[Problem requirements]
Look through the records below and give the number of lines holding the string "runs", nothing more.

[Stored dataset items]
────────

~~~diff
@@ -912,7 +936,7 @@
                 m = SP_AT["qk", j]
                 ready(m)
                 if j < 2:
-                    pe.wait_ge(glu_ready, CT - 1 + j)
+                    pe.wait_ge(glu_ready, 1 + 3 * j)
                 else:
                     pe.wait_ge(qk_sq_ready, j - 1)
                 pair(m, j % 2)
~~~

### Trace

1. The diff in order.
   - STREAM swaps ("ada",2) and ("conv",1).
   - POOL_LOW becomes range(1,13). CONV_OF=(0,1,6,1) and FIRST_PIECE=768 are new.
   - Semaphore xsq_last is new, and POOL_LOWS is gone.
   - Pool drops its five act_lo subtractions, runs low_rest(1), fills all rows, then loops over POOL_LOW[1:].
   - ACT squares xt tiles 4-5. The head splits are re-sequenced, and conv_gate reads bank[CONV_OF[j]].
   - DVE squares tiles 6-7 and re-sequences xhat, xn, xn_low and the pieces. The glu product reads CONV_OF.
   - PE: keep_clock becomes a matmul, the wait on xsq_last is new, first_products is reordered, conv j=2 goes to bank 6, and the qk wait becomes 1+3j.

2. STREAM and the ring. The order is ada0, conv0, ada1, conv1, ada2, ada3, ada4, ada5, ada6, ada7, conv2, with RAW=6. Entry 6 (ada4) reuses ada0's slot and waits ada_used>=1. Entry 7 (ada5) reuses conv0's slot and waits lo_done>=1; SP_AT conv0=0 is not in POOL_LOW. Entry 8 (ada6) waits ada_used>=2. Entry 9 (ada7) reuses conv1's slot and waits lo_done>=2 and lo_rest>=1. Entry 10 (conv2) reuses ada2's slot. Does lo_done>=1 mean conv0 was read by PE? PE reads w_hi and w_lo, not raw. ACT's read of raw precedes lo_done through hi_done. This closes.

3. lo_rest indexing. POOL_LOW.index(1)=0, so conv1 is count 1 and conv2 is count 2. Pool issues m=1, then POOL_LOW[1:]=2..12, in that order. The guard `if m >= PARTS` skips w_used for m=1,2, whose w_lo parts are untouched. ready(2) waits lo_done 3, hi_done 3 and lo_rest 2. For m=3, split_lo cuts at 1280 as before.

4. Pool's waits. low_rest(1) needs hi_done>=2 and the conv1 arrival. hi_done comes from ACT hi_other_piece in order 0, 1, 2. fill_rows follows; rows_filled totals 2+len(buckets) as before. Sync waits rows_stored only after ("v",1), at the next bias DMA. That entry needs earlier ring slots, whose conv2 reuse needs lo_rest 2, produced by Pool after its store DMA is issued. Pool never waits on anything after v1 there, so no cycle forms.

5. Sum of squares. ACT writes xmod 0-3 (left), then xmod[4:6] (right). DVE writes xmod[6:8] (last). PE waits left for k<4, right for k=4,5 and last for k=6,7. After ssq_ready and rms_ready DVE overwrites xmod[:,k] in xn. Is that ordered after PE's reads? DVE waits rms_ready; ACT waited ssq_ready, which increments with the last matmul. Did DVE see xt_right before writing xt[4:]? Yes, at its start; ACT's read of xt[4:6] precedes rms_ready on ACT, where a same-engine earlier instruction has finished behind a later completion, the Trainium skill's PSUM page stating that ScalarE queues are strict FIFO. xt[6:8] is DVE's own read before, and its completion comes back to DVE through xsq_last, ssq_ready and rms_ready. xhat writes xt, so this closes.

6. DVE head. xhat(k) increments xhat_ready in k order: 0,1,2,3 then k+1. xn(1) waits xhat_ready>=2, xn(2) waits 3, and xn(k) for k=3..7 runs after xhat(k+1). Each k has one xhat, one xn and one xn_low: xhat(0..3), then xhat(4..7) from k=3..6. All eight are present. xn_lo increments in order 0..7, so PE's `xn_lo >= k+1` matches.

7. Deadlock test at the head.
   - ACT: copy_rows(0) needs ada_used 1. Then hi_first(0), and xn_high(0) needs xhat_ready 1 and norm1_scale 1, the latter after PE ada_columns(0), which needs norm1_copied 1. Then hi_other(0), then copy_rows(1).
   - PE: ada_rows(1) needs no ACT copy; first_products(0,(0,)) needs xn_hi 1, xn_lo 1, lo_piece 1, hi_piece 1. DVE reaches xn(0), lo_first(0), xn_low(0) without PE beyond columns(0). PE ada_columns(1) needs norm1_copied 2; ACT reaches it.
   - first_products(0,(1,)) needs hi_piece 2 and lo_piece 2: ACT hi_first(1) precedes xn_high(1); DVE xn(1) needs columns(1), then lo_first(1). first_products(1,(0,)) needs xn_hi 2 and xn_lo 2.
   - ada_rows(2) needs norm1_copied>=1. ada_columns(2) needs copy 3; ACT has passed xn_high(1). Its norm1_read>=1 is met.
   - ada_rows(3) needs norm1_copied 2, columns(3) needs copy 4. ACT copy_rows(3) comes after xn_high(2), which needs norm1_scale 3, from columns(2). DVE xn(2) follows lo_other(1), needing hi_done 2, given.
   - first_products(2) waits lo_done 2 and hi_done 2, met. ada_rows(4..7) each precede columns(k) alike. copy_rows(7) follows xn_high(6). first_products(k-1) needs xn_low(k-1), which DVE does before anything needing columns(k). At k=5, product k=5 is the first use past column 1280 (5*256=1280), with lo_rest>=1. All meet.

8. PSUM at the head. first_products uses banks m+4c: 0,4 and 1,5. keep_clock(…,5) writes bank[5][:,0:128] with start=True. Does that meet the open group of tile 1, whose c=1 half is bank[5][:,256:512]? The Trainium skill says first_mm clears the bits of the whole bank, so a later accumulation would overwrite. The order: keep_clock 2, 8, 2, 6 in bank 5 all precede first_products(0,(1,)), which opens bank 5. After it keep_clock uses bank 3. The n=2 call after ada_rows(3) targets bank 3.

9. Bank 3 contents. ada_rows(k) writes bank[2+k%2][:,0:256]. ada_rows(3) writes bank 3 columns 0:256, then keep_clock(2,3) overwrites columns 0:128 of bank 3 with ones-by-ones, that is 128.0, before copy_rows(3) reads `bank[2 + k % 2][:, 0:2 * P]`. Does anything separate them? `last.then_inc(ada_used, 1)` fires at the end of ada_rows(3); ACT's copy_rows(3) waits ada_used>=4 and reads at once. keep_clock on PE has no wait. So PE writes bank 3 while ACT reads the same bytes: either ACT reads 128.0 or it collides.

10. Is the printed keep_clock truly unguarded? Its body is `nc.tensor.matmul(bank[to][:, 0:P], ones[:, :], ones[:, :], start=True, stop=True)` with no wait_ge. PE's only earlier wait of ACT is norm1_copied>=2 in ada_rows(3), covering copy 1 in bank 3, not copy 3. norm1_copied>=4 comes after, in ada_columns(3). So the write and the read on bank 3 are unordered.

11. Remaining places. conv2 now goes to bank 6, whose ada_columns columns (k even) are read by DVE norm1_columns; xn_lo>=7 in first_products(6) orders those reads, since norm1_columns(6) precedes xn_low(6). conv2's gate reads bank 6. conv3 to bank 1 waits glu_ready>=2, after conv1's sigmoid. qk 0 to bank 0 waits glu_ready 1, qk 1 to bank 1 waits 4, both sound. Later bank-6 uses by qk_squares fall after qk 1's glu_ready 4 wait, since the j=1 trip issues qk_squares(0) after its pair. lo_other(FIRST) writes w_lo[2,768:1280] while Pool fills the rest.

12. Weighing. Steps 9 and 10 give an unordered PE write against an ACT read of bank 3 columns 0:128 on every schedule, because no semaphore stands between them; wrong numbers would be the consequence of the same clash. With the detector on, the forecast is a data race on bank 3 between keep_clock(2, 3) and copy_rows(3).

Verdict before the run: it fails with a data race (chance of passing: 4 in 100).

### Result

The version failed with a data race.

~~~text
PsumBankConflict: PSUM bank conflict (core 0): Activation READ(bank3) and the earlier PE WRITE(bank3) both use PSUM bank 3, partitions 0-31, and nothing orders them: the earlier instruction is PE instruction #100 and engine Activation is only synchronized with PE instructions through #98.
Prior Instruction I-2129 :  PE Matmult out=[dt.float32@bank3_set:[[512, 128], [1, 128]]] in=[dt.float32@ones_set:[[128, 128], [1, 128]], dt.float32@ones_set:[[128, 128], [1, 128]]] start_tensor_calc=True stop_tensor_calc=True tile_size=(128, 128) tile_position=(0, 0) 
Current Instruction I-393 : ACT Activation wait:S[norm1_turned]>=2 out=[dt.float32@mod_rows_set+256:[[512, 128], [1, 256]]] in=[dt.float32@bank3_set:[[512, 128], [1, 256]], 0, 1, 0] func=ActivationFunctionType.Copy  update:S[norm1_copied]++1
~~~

────────

[Exercise output]
2